* _Required work_: What is needed is an exact copy of all the entries.

* _Data to examine_:

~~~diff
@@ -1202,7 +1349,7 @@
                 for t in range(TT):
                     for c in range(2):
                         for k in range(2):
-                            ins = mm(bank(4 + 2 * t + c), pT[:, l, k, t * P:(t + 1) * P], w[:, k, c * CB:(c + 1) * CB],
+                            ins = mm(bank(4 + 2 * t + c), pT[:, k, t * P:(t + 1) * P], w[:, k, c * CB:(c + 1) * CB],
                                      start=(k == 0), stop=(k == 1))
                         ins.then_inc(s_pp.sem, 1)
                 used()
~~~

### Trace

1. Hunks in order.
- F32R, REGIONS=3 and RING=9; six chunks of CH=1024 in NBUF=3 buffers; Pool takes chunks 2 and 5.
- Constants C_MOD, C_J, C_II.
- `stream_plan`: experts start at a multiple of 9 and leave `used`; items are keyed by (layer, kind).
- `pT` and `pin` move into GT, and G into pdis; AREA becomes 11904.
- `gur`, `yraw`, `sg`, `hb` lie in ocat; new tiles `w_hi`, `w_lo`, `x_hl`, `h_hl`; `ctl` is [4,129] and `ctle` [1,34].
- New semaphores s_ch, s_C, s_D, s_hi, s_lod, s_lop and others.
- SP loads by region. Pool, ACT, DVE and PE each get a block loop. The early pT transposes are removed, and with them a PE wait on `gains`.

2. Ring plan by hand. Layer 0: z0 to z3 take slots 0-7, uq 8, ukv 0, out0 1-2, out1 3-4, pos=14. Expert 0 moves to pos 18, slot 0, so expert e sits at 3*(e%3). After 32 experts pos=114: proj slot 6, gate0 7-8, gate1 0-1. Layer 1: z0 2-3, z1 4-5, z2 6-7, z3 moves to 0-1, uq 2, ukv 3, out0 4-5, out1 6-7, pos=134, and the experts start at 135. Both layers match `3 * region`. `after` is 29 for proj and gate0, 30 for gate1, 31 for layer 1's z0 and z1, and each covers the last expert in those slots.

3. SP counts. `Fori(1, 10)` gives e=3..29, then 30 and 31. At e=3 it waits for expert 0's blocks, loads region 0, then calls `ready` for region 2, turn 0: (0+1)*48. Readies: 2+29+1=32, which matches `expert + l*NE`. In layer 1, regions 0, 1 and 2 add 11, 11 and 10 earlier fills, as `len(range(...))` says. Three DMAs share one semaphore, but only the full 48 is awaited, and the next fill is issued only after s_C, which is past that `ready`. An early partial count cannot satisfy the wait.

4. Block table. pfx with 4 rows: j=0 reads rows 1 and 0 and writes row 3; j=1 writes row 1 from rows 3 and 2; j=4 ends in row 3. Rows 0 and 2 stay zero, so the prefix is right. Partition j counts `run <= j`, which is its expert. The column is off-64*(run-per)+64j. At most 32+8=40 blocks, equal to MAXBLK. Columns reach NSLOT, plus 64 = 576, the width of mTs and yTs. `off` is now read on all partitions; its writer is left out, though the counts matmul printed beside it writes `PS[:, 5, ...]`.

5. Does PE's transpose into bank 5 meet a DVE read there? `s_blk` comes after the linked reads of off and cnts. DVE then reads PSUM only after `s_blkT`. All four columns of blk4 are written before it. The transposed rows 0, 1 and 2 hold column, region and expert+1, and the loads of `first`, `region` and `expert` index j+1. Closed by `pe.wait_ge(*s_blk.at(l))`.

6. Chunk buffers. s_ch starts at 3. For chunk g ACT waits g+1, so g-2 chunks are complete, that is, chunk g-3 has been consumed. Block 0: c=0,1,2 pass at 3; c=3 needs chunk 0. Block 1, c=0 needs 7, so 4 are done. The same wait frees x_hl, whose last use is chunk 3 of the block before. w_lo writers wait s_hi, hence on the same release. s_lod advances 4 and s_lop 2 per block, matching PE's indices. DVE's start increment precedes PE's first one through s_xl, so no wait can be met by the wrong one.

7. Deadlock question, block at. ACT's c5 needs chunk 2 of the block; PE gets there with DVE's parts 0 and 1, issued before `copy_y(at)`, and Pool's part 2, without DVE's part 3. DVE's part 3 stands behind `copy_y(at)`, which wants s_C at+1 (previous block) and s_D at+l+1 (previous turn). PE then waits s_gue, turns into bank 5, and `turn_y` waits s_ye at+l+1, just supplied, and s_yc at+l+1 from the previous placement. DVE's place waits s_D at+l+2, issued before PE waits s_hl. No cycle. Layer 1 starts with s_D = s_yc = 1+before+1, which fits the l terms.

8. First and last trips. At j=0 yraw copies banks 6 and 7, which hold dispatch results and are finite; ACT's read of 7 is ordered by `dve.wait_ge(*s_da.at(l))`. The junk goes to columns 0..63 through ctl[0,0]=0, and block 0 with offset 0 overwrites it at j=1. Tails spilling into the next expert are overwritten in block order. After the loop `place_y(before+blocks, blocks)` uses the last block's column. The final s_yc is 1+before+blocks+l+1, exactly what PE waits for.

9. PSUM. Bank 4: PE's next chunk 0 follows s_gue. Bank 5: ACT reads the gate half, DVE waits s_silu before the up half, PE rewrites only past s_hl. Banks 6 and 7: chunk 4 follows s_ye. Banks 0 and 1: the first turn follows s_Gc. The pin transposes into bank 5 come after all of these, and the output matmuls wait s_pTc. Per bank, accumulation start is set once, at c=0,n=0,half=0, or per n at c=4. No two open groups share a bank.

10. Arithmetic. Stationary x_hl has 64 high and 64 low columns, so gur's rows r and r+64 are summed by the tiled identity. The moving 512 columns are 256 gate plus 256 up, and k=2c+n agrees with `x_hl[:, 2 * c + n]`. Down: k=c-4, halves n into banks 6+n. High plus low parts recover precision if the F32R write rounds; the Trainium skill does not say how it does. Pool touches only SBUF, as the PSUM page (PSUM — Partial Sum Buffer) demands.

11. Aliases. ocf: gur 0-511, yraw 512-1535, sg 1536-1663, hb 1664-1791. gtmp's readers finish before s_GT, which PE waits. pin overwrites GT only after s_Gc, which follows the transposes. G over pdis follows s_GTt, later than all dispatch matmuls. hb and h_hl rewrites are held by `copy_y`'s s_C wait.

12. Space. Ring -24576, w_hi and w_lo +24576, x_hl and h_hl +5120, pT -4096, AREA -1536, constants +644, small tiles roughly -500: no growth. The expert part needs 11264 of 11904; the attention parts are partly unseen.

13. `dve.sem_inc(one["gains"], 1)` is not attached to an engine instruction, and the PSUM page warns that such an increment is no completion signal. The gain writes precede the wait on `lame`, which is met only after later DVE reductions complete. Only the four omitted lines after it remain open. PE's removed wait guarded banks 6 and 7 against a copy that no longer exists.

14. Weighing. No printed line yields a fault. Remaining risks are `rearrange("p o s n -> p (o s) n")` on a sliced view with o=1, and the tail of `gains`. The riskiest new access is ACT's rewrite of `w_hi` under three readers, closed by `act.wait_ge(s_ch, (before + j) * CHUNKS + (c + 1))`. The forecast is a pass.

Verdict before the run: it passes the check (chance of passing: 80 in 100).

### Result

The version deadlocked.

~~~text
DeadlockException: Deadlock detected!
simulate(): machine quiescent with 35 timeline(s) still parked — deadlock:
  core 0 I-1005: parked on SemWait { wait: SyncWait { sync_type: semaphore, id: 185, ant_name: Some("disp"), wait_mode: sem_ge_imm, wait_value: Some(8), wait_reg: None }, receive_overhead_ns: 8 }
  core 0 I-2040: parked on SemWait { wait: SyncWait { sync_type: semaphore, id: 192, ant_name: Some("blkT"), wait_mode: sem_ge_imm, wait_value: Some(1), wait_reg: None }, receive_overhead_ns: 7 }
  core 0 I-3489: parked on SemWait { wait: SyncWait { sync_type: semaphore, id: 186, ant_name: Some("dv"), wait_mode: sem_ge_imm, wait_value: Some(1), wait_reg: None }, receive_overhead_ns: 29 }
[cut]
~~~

* _Completed task_:
~~~diff
@@ -1202,7 +1349,7 @@
                 for t in range(TT):
                     for c in range(2):
                         for k in range(2):
-                            ins = mm(bank(4 + 2 * t + c), pT[:, l, k, t * P:(t + 1) * P], w[:, k, c * CB:(c + 1) * CB],
+                            ins = mm(bank(4 + 2 * t + c), pT[:, k, t * P:(t + 1) * P], w[:, k, c * CB:(c + 1) * CB],
                                      start=(k == 0), stop=(k == 1))
                         ins.then_inc(s_pp.sem, 1)
                 used()
~~~

### Trace

1. Hunks in order.
- F32R, REGIONS=3 and RING=9; six chunks of CH=1024 in NBUF=3 buffers; Pool takes chunks 2 and 5.
- Constants C_MOD, C_J, C_II.
- `stream_plan`: experts start at a multiple of 9 and leave `used`; items are keyed by (layer, kind).
- `pT` and `pin` move into GT, and G into pdis; AREA becomes 11904.
- `gur`, `yraw`, `sg`, `hb` lie in ocat; new tiles `w_hi`, `w_lo`, `x_hl`, `h_hl`; `ctl` is [4,129] and `ctle` [1,34].
- New semaphores s_ch, s_C, s_D, s_hi, s_lod, s_lop and others.
- SP loads by region. Pool, ACT, DVE and PE each get a block loop. The early pT transposes are removed, and with them a PE wait on `gains`.

2. Ring plan by hand. Layer 0: z0 to z3 take slots 0-7, uq 8, ukv 0, out0 1-2, out1 3-4, pos=14. Expert 0 moves to pos 18, slot 0, so expert e sits at 3*(e%3). After 32 experts pos=114: proj slot 6, gate0 7-8, gate1 0-1. Layer 1: z0 2-3, z1 4-5, z2 6-7, z3 moves to 0-1, uq 2, ukv 3, out0 4-5, out1 6-7, pos=134, and the experts start at 135. Both layers match `3 * region`. `after` is 29 for proj and gate0, 30 for gate1, 31 for layer 1's z0 and z1, and each covers the last expert in those slots.

3. SP counts. `Fori(1, 10)` gives e=3..29, then 30 and 31. At e=3 it waits for expert 0's blocks, loads region 0, then calls `ready` for region 2, turn 0: (0+1)*48. Readies: 2+29+1=32, which matches `expert + l*NE`. In layer 1, regions 0, 1 and 2 add 11, 11 and 10 earlier fills, as `len(range(...))` says. Three DMAs share one semaphore, but only the full 48 is awaited, and the next fill is issued only after s_C, which is past that `ready`. An early partial count cannot satisfy the wait.

4. Block table. pfx with 4 rows: j=0 reads rows 1 and 0 and writes row 3; j=1 writes row 1 from rows 3 and 2; j=4 ends in row 3. Rows 0 and 2 stay zero, so the prefix is right. Partition j counts `run <= j`, which is its expert. The column is off-64*(run-per)+64j. At most 32+8=40 blocks, equal to MAXBLK. Columns reach NSLOT, plus 64 = 576, the width of mTs and yTs. `off` is now read on all partitions; its writer is left out, though the counts matmul printed beside it writes `PS[:, 5, ...]`.

5. Does PE's transpose into bank 5 meet a DVE read there? `s_blk` comes after the linked reads of off and cnts. DVE then reads PSUM only after `s_blkT`. All four columns of blk4 are written before it. The transposed rows 0, 1 and 2 hold column, region and expert+1, and the loads of `first`, `region` and `expert` index j+1. Closed by `pe.wait_ge(*s_blk.at(l))`.

6. Chunk buffers. s_ch starts at 3. For chunk g ACT waits g+1, so g-2 chunks are complete, that is, chunk g-3 has been consumed. Block 0: c=0,1,2 pass at 3; c=3 needs chunk 0. Block 1, c=0 needs 7, so 4 are done. The same wait frees x_hl, whose last use is chunk 3 of the block before. w_lo writers wait s_hi, hence on the same release. s_lod advances 4 and s_lop 2 per block, matching PE's indices. DVE's start increment precedes PE's first one through s_xl, so no wait can be met by the wrong one.

7. Deadlock question, block at. ACT's c5 needs chunk 2 of the block; PE gets there with DVE's parts 0 and 1, issued before `copy_y(at)`, and Pool's part 2, without DVE's part 3. DVE's part 3 stands behind `copy_y(at)`, which wants s_C at+1 (previous block) and s_D at+l+1 (previous turn). PE then waits s_gue, turns into bank 5, and `turn_y` waits s_ye at+l+1, just supplied, and s_yc at+l+1 from the previous placement. DVE's place waits s_D at+l+2, issued before PE waits s_hl. No cycle. Layer 1 starts with s_D = s_yc = 1+before+1, which fits the l terms.

8. First and last trips. At j=0 yraw copies banks 6 and 7, which hold dispatch results and are finite; ACT's read of 7 is ordered by `dve.wait_ge(*s_da.at(l))`. The junk goes to columns 0..63 through ctl[0,0]=0, and block 0 with offset 0 overwrites it at j=1. Tails spilling into the next expert are overwritten in block order. After the loop `place_y(before+blocks, blocks)` uses the last block's column. The final s_yc is 1+before+blocks+l+1, exactly what PE waits for.

9. PSUM. Bank 4: PE's next chunk 0 follows s_gue. Bank 5: ACT reads the gate half, DVE waits s_silu before the up half, PE rewrites only past s_hl. Banks 6 and 7: chunk 4 follows s_ye. Banks 0 and 1: the first turn follows s_Gc. The pin transposes into bank 5 come after all of these, and the output matmuls wait s_pTc. Per bank, accumulation start is set once, at c=0,n=0,half=0, or per n at c=4. No two open groups share a bank.

10. Arithmetic. Stationary x_hl has 64 high and 64 low columns, so gur's rows r and r+64 are summed by the tiled identity. The moving 512 columns are 256 gate plus 256 up, and k=2c+n agrees with `x_hl[:, 2 * c + n]`. Down: k=c-4, halves n into banks 6+n. High plus low parts recover precision if the F32R write rounds; the Trainium skill does not say how it does. Pool touches only SBUF, as the PSUM page (PSUM — Partial Sum Buffer) demands.

11. Aliases. ocf: gur 0-511, yraw 512-1535, sg 1536-1663, hb 1664-1791. gtmp's readers finish before s_GT, which PE waits. pin overwrites GT only after s_Gc, which follows the transposes. G over pdis follows s_GTt, later than all dispatch matmuls. hb and h_hl rewrites are held by `copy_y`'s s_C wait.

12. Space. Ring -24576, w_hi and w_lo +24576, x_hl and h_hl +5120, pT -4096, AREA -1536, constants +644, small tiles roughly -500: no growth. The expert part needs 11264 of 11904; the attention parts are partly unseen.

13. `dve.sem_inc(one["gains"], 1)` is not attached to an engine instruction, and the PSUM page warns that such an increment is no completion signal. The gain writes precede the wait on `lame`, which is met only after later DVE reductions complete. Only the four omitted lines after it remain open. PE's removed wait guarded banks 6 and 7 against a copy that no longer exists.

14. Weighing. No printed line yields a fault. Remaining risks are `rearrange("p o s n -> p (o s) n")` on a sliced view with o=1, and the tail of `gains`. The riskiest new access is ACT's rewrite of `w_hi` under three readers, closed by `act.wait_ge(s_ch, (before + j) * CHUNKS + (c + 1))`. The forecast is a pass.

Verdict before the run: it passes the check (chance of passing: 80 in 100).

### Result

The version deadlocked.

~~~text
DeadlockException: Deadlock detected!
simulate(): machine quiescent with 35 timeline(s) still parked — deadlock:
  core 0 I-1005: parked on SemWait { wait: SyncWait { sync_type: semaphore, id: 185, ant_name: Some("disp"), wait_mode: sem_ge_imm, wait_value: Some(8), wait_reg: None }, receive_overhead_ns: 8 }
  core 0 I-2040: parked on SemWait { wait: SyncWait { sync_type: semaphore, id: 192, ant_name: Some("blkT"), wait_mode: sem_ge_imm, wait_value: Some(1), wait_reg: None }, receive_overhead_ns: 7 }
  core 0 I-3489: parked on SemWait { wait: SyncWait { sync_type: semaphore, id: 186, ant_name: Some("dv"), wait_mode: sem_ge_imm, wait_value: Some(1), wait_reg: None }, receive_overhead_ns: 29 }
[cut]
~~~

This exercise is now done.